● Listed records

****************************************

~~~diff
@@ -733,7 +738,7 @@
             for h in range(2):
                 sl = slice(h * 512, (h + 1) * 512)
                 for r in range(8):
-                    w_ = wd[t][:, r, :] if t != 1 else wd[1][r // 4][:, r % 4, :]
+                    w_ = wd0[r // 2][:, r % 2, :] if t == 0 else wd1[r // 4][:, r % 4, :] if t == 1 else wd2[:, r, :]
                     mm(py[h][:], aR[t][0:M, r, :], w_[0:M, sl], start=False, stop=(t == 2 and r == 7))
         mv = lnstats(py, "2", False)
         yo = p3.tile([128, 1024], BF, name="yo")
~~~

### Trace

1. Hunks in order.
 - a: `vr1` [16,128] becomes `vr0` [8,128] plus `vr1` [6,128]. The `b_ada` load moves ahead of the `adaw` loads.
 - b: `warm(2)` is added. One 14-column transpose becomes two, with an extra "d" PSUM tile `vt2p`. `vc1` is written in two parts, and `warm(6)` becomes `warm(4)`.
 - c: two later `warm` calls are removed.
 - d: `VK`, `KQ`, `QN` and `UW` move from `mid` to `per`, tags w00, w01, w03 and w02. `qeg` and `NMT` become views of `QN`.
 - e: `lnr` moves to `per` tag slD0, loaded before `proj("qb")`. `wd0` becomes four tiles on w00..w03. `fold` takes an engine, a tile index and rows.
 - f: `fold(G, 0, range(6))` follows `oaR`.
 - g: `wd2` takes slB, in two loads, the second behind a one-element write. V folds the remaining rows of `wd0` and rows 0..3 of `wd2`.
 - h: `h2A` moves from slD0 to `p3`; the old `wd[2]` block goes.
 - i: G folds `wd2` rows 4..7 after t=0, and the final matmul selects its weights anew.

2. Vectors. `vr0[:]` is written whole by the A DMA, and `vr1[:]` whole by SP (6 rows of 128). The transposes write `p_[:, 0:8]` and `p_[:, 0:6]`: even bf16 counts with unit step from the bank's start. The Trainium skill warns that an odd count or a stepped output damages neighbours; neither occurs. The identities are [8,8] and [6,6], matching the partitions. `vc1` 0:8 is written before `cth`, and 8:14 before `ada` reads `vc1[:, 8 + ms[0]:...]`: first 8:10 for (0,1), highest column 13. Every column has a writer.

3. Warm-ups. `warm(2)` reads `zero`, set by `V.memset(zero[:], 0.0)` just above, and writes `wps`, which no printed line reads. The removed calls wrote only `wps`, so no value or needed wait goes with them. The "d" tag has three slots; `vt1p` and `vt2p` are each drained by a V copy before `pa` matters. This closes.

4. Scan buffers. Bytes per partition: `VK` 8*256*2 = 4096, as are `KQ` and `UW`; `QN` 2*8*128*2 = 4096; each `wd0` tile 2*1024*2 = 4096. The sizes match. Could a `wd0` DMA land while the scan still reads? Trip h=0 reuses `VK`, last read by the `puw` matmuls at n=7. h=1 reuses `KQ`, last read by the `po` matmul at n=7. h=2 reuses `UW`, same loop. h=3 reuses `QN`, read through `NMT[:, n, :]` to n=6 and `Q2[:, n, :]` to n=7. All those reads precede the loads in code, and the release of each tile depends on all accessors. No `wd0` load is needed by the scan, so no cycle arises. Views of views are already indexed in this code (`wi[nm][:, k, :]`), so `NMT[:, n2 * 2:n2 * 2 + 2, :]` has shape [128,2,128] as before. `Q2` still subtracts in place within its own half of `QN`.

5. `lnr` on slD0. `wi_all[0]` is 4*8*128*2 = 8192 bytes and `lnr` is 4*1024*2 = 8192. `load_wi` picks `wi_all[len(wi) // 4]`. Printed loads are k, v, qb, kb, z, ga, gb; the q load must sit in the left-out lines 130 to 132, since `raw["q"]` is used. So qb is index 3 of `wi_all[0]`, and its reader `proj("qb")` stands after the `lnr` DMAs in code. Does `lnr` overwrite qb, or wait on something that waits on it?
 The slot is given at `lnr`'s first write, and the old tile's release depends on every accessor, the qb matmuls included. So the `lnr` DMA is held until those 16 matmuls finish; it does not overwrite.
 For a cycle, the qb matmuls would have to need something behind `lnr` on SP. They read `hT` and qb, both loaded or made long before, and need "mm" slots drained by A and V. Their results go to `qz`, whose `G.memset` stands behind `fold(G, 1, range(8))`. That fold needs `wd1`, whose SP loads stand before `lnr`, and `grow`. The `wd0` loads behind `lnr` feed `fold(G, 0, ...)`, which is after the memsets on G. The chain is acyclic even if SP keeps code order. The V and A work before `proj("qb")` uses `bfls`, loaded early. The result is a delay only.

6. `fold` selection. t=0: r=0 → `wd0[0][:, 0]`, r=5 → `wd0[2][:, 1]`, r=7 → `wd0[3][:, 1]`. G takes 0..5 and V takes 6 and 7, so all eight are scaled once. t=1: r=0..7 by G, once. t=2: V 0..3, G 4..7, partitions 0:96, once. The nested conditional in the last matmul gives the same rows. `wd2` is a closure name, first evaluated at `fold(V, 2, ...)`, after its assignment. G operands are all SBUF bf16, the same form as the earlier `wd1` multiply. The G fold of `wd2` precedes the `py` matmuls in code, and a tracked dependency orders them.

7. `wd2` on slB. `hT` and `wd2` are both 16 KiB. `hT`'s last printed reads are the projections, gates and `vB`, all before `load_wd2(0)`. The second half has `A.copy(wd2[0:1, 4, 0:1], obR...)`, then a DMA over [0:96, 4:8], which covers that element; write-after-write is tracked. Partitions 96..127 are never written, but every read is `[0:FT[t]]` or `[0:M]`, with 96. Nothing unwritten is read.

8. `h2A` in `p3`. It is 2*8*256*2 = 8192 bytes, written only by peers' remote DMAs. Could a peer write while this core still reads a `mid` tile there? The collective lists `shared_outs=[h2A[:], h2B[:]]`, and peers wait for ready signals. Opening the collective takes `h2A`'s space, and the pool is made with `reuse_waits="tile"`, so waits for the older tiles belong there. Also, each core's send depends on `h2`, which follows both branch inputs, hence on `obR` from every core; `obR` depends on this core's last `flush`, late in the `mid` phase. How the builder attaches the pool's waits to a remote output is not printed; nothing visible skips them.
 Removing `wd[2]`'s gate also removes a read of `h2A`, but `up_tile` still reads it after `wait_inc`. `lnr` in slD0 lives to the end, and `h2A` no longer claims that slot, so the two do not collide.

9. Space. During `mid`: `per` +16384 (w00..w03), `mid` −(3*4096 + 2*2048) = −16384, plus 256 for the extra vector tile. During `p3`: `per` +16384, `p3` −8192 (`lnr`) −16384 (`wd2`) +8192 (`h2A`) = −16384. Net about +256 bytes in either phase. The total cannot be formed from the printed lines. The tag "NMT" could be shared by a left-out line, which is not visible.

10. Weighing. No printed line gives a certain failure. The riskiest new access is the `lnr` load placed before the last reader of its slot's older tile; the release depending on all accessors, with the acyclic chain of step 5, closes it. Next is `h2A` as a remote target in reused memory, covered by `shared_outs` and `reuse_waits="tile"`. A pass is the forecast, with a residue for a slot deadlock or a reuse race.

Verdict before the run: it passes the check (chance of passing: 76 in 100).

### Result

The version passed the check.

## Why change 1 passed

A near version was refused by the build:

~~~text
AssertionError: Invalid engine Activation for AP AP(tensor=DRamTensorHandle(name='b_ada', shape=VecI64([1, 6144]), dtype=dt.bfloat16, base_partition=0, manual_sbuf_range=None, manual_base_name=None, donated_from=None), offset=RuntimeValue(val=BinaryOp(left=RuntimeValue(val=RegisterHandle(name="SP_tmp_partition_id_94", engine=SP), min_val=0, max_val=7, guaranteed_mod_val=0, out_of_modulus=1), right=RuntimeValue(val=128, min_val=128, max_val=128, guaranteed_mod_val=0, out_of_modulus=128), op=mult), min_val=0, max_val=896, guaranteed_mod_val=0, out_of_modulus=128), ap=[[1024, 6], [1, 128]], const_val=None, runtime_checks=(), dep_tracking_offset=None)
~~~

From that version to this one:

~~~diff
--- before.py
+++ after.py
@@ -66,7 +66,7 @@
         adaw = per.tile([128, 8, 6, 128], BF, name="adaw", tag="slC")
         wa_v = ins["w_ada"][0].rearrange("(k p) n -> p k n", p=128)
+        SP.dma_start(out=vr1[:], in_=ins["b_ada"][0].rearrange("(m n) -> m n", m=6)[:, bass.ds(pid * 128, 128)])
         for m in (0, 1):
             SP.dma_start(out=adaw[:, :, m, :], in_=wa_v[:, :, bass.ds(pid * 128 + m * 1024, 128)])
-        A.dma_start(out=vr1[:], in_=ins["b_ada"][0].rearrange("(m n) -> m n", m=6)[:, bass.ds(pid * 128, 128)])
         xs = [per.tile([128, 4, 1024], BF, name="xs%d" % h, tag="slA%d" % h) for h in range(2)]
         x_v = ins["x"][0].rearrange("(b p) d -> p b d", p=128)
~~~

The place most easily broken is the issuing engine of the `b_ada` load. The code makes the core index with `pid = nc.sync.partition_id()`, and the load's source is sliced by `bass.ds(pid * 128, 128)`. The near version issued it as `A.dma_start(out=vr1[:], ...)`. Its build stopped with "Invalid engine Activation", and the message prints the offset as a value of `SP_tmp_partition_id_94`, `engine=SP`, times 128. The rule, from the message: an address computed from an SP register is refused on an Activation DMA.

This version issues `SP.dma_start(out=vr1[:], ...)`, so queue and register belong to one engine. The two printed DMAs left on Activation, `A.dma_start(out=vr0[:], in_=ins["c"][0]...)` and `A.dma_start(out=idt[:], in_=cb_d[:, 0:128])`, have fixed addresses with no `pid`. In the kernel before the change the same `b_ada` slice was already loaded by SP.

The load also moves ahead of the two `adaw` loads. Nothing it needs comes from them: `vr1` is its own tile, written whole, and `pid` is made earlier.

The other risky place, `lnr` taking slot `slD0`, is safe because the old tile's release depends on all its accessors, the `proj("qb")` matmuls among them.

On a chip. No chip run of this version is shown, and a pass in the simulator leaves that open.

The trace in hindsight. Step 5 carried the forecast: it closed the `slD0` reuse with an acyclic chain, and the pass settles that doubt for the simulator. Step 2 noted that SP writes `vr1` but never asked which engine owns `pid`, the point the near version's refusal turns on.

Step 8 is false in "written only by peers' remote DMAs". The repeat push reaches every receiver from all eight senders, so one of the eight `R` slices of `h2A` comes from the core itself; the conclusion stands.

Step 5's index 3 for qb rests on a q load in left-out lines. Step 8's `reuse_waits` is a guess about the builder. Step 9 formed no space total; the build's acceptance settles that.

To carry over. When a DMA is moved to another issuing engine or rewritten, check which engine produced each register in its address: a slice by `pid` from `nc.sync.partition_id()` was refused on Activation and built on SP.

****************************************

● Exercise aim
Each line in the data that holds the string "slots" needs to be copied.

● Output
3. Warm-ups. `warm(2)` reads `zero`, set by `V.memset(zero[:], 0.0)` just above, and writes `wps`, which no printed line reads. The removed calls wrote only `wps`, so no value or needed wait goes with them. The "d" tag has three slots; `vt1p` and `vt2p` are each drained by a V copy before `pa` matters. This closes.
 For a cycle, the qb matmuls would have to need something behind `lnr` on SP. They read `hT` and qb, both loaded or made long before, and need "mm" slots drained by A and V. Their results go to `qz`, whose `G.memset` stands behind `fold(G, 1, range(8))`. That fold needs `wd1`, whose SP loads stand before `lnr`, and `grow`. The `wd0` loads behind `lnr` feed `fold(G, 0, ...)`, which is after the memsets on G. The chain is acyclic even if SP keeps code order. The V and A work before `proj("qb")` uses `bfls`, loaded early. The result is a delay only.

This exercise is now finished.